• **Task directions**: Retype the records below from their first line through the line containing "The patched version passed the check.", and include nothing else.

• **Input records**:
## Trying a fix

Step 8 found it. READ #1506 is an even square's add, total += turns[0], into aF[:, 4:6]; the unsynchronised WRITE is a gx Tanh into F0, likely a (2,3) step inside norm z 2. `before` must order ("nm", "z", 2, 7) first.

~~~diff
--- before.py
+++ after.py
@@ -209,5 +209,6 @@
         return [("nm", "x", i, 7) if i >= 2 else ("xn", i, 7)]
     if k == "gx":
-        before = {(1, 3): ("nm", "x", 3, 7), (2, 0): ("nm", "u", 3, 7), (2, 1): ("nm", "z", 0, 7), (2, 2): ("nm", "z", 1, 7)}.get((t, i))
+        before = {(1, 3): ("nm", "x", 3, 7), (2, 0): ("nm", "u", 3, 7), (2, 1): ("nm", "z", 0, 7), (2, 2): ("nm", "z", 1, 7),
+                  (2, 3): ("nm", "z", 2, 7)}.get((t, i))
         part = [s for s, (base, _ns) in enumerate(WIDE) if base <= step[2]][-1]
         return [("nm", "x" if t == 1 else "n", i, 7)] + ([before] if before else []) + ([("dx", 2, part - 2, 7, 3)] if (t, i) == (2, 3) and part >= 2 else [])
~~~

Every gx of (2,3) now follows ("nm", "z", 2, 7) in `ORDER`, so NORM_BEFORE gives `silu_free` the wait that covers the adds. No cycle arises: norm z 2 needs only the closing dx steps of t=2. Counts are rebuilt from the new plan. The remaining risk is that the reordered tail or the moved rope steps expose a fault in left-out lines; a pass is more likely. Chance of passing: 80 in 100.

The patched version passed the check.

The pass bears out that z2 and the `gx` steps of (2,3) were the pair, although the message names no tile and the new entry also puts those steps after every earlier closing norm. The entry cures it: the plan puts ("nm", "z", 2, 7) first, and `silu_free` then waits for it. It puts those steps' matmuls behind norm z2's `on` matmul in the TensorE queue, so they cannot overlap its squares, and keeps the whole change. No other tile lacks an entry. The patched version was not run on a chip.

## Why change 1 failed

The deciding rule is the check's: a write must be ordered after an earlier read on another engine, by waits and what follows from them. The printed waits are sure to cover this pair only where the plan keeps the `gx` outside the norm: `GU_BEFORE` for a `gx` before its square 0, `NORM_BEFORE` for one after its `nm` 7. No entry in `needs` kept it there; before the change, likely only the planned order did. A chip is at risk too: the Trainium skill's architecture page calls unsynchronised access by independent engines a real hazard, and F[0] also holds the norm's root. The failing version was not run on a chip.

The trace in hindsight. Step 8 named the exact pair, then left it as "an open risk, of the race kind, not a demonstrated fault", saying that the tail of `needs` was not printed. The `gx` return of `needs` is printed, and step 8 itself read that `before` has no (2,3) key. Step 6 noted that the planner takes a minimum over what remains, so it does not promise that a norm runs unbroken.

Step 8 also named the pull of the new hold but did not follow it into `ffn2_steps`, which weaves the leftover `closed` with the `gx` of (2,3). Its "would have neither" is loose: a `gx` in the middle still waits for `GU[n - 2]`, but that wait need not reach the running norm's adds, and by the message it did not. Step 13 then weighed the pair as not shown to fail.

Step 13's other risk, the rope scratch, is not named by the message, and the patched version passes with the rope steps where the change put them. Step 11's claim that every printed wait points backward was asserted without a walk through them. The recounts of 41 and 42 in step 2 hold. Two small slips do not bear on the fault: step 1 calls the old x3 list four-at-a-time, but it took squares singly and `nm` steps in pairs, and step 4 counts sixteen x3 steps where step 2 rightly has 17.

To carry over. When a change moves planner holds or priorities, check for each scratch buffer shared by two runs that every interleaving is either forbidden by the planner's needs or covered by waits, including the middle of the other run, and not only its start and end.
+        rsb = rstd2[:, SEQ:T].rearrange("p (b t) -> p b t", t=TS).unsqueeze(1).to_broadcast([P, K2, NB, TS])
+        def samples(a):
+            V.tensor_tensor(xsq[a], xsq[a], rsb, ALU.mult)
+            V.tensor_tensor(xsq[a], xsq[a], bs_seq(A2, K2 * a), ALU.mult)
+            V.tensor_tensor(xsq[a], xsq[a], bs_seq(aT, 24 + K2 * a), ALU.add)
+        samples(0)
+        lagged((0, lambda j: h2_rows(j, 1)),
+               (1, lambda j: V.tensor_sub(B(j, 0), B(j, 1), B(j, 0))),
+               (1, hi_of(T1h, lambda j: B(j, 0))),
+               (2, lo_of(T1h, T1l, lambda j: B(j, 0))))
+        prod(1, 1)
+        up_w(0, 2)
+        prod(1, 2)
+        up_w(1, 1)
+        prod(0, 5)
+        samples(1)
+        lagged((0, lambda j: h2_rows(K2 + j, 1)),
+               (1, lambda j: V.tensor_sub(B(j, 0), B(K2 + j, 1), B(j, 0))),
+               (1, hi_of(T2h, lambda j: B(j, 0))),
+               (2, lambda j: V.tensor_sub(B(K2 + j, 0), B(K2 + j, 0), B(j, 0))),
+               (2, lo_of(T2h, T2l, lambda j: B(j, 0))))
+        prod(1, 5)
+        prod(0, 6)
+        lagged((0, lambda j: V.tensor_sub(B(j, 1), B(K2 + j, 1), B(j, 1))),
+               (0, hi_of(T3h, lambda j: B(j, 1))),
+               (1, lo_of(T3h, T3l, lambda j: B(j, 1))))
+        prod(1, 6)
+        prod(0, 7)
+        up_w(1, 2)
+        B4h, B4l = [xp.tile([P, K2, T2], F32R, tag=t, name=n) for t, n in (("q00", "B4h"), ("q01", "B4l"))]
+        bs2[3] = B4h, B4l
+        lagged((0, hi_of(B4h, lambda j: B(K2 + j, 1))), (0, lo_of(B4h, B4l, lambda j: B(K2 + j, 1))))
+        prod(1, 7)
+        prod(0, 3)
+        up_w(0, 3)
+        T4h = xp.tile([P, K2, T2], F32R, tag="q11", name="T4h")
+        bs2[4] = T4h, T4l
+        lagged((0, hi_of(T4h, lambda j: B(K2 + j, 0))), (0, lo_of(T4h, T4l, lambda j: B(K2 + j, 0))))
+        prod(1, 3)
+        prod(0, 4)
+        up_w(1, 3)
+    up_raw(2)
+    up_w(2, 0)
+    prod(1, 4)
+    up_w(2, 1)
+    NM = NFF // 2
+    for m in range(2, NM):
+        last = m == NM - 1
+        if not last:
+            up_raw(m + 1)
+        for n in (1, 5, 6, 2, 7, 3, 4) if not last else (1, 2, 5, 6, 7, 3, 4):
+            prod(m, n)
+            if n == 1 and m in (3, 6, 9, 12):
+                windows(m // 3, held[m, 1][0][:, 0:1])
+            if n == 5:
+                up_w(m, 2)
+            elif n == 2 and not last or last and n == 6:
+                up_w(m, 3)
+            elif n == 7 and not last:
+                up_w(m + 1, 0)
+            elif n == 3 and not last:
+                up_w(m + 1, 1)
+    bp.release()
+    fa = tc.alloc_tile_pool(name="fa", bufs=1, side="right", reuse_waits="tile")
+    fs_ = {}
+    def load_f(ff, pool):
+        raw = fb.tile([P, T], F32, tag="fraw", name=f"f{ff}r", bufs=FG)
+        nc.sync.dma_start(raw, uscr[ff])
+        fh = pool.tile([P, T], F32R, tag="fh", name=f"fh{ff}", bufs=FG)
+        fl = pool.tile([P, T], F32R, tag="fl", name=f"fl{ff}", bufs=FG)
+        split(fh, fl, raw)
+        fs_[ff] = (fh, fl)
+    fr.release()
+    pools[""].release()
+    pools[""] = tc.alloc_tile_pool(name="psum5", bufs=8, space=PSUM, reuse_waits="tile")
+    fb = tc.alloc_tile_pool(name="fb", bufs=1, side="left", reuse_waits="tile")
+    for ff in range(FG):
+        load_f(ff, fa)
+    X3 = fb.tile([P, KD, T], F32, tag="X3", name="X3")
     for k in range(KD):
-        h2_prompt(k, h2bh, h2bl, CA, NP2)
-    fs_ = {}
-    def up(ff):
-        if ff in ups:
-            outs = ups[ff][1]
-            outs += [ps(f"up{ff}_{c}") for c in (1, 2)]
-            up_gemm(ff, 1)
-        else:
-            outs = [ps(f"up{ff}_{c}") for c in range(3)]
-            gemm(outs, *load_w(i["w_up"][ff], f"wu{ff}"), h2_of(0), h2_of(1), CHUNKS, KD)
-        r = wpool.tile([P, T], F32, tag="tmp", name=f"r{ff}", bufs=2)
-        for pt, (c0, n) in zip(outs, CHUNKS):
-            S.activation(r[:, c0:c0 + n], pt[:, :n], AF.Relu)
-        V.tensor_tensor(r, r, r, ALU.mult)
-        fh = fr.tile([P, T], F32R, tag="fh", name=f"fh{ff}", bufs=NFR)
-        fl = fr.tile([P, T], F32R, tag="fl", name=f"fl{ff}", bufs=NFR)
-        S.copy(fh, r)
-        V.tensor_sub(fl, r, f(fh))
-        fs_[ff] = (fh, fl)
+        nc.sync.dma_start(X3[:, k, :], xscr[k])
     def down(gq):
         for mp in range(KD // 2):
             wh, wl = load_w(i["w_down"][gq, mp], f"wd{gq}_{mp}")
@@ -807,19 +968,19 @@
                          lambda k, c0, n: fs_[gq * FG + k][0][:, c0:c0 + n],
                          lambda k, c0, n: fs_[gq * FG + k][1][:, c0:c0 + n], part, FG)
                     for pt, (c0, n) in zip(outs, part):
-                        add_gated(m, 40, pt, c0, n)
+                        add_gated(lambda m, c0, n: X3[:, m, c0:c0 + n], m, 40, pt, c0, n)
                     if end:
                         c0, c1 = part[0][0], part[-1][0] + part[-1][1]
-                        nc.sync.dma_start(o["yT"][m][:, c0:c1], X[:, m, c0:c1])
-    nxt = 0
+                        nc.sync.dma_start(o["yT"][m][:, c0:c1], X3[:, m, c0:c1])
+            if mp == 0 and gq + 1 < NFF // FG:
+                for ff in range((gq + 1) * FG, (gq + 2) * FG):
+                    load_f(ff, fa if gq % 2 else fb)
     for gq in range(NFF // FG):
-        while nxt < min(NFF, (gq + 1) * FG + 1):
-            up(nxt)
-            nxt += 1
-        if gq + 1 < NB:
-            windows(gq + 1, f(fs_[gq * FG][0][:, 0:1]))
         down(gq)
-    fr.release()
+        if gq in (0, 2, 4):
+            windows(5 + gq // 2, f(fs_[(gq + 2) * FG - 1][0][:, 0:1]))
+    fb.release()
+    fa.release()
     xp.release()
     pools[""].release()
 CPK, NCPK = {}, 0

• **Answer for this exercise**:
## Trying a fix

Step 8 found it. READ #1506 is an even square's add, total += turns[0], into aF[:, 4:6]; the unsynchronised WRITE is a gx Tanh into F0, likely a (2,3) step inside norm z 2. `before` must order ("nm", "z", 2, 7) first.

~~~diff
--- before.py
+++ after.py
@@ -209,5 +209,6 @@
         return [("nm", "x", i, 7) if i >= 2 else ("xn", i, 7)]
     if k == "gx":
-        before = {(1, 3): ("nm", "x", 3, 7), (2, 0): ("nm", "u", 3, 7), (2, 1): ("nm", "z", 0, 7), (2, 2): ("nm", "z", 1, 7)}.get((t, i))
+        before = {(1, 3): ("nm", "x", 3, 7), (2, 0): ("nm", "u", 3, 7), (2, 1): ("nm", "z", 0, 7), (2, 2): ("nm", "z", 1, 7),
+                  (2, 3): ("nm", "z", 2, 7)}.get((t, i))
         part = [s for s, (base, _ns) in enumerate(WIDE) if base <= step[2]][-1]
         return [("nm", "x" if t == 1 else "n", i, 7)] + ([before] if before else []) + ([("dx", 2, part - 2, 7, 3)] if (t, i) == (2, 3) and part >= 2 else [])
~~~

Every gx of (2,3) now follows ("nm", "z", 2, 7) in `ORDER`, so NORM_BEFORE gives `silu_free` the wait that covers the adds. No cycle arises: norm z 2 needs only the closing dx steps of t=2. Counts are rebuilt from the new plan. The remaining risk is that the reordered tail or the moved rope steps expose a fault in left-out lines; a pass is more likely. Chance of passing: 80 in 100.

The patched version passed the check.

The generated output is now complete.